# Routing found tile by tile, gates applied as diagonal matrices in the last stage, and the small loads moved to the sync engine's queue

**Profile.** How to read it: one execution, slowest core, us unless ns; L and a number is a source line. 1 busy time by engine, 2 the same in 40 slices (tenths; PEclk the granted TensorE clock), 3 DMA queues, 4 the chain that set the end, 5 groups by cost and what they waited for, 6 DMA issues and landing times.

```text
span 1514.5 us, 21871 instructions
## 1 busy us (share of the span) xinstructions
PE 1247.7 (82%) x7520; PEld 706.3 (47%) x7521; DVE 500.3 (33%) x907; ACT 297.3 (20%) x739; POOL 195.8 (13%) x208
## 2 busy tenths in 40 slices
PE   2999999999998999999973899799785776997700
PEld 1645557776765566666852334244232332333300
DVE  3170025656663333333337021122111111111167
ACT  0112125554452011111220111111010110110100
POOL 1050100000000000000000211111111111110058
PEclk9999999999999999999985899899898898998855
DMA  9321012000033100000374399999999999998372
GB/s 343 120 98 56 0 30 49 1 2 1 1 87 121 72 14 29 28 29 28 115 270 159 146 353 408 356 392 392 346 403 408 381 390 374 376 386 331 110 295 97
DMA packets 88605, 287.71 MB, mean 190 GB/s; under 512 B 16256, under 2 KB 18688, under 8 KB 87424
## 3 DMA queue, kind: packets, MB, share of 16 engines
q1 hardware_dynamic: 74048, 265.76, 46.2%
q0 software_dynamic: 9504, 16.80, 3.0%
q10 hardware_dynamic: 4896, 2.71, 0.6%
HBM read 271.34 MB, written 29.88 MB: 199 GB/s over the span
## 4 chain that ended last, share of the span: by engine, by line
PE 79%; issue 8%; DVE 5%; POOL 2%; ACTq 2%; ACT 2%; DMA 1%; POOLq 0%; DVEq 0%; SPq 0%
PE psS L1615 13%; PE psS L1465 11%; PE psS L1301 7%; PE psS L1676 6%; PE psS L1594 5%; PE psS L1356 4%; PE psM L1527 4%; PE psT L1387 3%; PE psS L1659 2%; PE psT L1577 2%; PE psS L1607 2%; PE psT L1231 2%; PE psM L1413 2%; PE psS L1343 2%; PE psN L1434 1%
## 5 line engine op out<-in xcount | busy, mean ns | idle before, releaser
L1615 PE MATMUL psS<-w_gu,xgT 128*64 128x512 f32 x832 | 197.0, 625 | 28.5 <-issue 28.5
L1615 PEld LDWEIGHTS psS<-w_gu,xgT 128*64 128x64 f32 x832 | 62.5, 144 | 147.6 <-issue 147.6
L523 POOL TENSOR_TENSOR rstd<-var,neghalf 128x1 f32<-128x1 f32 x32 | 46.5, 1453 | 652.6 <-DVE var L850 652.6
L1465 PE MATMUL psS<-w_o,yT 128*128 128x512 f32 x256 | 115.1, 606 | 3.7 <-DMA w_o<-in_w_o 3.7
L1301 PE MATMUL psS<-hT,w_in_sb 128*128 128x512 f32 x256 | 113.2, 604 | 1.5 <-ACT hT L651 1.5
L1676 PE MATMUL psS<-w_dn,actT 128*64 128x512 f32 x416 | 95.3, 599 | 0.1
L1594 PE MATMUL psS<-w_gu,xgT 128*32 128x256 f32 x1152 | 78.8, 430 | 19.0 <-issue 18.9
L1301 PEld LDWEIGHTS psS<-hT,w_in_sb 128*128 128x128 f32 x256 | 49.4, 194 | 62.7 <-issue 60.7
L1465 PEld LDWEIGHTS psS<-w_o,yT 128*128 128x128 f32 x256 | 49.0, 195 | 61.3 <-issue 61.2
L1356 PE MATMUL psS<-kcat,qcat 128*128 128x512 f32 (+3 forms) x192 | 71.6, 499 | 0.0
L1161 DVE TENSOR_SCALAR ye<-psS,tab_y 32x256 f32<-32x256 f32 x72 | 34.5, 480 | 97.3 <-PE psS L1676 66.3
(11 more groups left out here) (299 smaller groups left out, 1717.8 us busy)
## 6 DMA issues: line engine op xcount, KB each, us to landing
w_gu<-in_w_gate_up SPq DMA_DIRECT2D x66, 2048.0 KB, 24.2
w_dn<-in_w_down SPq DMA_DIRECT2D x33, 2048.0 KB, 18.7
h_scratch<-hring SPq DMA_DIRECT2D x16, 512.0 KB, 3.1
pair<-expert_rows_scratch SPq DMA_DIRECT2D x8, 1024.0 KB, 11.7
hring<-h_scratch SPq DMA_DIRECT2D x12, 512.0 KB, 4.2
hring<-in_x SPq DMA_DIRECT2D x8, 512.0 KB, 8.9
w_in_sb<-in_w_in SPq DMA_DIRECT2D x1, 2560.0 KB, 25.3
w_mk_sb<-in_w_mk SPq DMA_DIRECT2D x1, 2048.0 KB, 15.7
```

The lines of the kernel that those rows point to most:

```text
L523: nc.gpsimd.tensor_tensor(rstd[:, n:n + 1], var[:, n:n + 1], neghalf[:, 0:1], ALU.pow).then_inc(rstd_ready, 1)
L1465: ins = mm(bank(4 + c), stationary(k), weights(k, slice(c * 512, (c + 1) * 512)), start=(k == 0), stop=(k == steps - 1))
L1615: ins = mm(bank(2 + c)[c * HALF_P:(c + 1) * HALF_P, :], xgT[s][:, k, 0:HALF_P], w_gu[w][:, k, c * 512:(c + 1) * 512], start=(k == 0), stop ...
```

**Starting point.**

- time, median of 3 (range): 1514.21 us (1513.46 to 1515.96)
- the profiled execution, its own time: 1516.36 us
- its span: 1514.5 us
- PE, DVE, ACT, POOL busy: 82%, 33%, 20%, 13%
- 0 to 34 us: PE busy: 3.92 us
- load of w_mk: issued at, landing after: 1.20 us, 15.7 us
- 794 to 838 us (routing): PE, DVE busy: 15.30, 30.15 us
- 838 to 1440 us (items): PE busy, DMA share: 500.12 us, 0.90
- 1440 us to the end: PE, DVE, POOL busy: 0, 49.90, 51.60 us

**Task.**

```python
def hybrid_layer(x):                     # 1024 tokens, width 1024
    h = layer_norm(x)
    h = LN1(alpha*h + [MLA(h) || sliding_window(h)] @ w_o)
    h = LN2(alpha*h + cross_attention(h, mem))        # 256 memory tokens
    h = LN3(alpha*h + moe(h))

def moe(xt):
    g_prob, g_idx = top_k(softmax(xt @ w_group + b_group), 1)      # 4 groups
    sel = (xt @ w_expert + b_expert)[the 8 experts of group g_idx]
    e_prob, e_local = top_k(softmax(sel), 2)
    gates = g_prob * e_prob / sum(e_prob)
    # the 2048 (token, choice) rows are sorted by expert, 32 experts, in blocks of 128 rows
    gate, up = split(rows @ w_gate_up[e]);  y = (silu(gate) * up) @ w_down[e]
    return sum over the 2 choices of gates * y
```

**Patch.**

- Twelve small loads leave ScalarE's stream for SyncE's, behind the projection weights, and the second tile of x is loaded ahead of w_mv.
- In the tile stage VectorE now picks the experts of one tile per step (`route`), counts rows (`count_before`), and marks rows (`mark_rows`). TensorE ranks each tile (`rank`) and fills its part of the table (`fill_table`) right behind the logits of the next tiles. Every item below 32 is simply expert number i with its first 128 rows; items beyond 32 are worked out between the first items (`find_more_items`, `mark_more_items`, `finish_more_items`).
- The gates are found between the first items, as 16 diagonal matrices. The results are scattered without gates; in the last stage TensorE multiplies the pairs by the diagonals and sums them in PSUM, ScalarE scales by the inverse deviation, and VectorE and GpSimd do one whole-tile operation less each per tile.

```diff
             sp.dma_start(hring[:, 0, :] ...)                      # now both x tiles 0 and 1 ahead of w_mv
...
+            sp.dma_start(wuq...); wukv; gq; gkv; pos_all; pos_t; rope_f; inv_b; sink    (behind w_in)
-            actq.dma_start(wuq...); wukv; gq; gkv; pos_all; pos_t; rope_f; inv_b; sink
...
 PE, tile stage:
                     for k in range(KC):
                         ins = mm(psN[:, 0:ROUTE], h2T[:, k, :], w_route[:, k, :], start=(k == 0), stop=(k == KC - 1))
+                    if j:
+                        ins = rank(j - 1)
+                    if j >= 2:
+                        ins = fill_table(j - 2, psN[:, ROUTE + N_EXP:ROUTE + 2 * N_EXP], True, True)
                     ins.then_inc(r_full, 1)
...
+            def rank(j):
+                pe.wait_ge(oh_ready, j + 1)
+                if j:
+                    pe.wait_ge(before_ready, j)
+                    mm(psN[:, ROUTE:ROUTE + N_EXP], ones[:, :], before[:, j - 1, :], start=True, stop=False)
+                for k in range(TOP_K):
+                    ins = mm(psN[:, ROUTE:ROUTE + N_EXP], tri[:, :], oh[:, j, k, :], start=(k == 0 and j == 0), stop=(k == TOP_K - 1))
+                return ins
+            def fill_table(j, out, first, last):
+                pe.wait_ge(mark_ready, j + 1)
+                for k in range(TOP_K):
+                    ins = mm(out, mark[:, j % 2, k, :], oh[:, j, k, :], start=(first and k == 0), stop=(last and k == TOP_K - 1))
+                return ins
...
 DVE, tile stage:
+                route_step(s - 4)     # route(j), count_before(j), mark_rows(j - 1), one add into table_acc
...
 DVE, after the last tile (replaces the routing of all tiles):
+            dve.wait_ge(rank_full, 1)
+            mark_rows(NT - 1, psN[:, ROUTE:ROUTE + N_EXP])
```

——————————

YOUR OBJECTIVE:
Scan the listing for "range" and copy out each line that has it.

SOLUTION FOR THIS TASK:
- time, median of 3 (range): 1514.21 us (1513.46 to 1515.96)
                     for k in range(KC):
+                for k in range(TOP_K):
+                for k in range(TOP_K):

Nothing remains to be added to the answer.